--- Source data Enclosed Below ---
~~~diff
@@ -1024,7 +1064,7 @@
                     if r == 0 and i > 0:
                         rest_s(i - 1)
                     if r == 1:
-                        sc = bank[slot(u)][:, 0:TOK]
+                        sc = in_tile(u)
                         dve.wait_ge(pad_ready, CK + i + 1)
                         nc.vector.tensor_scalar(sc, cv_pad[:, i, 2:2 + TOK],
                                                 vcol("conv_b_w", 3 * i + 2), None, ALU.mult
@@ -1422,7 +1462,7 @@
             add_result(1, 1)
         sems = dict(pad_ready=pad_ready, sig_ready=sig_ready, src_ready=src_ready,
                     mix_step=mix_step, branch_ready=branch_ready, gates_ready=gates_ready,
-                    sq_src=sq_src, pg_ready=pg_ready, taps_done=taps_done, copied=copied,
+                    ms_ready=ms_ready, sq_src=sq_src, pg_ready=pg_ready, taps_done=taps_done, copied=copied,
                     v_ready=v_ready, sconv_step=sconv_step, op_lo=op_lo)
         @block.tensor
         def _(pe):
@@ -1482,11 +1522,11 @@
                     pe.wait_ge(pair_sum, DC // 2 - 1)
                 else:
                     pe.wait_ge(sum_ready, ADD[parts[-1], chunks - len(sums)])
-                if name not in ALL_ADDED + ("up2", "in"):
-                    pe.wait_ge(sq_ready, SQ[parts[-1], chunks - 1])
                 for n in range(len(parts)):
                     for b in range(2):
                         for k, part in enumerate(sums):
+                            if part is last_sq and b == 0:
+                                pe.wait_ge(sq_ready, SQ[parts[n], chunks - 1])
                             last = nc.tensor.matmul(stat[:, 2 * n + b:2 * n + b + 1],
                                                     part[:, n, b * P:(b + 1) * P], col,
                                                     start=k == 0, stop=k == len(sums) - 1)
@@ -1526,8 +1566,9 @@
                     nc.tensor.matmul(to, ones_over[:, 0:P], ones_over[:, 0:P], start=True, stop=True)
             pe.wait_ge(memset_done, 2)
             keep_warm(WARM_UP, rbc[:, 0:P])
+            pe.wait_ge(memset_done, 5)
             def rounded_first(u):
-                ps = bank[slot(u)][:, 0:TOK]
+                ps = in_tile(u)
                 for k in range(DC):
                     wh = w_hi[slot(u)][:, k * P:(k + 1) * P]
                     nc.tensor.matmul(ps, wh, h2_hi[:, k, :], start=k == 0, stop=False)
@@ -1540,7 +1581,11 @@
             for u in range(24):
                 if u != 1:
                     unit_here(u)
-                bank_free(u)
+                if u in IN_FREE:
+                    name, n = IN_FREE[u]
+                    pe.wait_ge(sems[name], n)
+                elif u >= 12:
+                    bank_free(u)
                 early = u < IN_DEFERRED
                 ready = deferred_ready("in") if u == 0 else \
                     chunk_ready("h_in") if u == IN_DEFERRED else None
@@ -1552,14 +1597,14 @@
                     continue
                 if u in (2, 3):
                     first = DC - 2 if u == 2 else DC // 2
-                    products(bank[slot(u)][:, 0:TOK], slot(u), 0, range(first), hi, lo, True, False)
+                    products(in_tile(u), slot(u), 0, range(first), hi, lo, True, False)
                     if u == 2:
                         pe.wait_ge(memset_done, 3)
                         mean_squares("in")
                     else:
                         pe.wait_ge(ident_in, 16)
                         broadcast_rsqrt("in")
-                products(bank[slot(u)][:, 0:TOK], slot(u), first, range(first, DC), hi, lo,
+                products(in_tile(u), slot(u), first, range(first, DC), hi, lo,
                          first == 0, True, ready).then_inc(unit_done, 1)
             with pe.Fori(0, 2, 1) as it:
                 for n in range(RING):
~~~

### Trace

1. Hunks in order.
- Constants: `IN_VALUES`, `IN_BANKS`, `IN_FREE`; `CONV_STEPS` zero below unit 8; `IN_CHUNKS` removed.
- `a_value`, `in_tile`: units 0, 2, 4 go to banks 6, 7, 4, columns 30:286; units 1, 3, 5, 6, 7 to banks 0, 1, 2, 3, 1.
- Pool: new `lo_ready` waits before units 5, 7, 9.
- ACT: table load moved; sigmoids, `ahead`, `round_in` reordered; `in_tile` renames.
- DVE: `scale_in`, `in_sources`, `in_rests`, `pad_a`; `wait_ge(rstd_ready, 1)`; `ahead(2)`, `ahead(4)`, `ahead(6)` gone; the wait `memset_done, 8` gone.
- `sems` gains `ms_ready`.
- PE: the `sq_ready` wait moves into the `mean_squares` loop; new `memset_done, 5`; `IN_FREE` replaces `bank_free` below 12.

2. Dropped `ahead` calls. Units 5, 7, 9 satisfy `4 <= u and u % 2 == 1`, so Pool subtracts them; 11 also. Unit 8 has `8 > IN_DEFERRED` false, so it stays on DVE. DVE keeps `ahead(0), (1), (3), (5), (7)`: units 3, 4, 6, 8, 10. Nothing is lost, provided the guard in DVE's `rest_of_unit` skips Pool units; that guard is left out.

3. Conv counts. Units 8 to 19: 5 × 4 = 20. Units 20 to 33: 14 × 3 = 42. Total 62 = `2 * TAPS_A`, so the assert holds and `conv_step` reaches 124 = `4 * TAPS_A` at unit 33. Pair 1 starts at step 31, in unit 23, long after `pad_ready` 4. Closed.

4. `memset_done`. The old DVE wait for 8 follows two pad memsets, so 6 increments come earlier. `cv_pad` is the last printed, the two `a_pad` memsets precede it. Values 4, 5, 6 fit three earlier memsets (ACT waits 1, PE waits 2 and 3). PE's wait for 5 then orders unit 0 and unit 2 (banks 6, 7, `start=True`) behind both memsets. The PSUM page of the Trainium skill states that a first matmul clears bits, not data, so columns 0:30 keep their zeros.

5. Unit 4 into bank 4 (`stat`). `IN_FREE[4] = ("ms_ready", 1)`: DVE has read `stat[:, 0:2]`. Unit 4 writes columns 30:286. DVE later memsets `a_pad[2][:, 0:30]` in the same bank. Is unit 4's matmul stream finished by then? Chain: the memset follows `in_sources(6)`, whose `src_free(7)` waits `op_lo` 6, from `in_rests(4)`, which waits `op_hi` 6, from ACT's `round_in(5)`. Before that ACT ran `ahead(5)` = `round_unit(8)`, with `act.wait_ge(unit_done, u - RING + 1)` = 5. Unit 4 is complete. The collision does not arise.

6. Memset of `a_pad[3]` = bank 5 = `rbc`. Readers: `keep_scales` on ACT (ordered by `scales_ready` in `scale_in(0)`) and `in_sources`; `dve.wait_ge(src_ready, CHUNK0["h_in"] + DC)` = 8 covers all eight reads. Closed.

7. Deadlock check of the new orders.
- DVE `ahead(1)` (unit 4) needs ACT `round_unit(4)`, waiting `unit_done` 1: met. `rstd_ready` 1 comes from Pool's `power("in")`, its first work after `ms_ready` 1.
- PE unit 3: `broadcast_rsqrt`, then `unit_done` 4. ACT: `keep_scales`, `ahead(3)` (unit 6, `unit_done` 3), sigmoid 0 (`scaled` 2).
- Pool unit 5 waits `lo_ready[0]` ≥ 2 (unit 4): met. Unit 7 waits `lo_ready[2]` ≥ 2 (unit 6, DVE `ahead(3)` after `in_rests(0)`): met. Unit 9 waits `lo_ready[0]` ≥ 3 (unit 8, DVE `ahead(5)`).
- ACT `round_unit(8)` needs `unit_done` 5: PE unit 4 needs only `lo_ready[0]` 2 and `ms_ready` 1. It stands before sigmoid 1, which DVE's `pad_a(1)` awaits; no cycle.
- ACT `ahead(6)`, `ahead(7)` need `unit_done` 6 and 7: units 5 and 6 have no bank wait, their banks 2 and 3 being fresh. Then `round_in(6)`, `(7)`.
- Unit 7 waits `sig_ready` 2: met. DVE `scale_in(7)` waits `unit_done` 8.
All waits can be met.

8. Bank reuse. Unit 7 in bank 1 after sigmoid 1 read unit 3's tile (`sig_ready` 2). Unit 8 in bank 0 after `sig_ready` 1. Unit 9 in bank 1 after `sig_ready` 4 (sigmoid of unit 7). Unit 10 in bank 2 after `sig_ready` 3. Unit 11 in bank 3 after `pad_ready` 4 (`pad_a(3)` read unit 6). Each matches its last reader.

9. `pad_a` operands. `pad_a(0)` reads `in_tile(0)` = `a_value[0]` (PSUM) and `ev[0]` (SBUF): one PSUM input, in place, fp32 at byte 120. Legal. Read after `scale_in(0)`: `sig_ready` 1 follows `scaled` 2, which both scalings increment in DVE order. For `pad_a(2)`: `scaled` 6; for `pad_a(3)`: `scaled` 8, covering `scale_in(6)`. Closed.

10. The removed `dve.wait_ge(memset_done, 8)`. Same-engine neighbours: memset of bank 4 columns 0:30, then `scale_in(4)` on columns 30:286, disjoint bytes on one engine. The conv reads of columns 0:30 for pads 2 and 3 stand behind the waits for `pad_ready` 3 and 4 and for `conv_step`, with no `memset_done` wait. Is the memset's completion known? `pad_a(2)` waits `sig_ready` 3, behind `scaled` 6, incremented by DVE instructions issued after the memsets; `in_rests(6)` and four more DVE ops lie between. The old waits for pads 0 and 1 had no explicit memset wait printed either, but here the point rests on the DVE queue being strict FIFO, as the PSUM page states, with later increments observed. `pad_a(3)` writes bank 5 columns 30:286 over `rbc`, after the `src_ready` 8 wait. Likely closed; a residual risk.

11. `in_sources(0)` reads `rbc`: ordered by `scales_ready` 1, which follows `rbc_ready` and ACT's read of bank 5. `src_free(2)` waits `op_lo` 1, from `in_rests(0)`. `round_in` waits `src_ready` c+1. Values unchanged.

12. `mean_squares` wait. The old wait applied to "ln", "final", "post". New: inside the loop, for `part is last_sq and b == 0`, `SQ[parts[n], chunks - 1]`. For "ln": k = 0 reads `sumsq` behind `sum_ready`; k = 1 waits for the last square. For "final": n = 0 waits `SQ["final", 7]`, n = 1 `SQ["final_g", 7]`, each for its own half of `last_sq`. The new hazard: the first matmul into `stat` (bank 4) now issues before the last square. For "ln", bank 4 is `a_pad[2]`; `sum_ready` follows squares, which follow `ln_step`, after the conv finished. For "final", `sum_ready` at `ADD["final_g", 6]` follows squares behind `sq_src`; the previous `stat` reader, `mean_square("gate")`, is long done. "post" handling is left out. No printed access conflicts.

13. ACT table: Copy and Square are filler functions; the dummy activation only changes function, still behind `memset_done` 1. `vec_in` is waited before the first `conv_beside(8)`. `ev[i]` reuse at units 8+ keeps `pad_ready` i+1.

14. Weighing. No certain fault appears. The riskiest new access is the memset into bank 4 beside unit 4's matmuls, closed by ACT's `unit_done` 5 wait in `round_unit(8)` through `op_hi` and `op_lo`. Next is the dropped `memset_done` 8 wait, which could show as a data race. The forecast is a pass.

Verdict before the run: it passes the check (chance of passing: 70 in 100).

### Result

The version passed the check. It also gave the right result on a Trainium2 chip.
--- End of Enclosed Source data ---
* What needs to be done
Check the data line by line and report how many lines contain "long" as a word or string, giving nothing besides the number.

* Answer box
2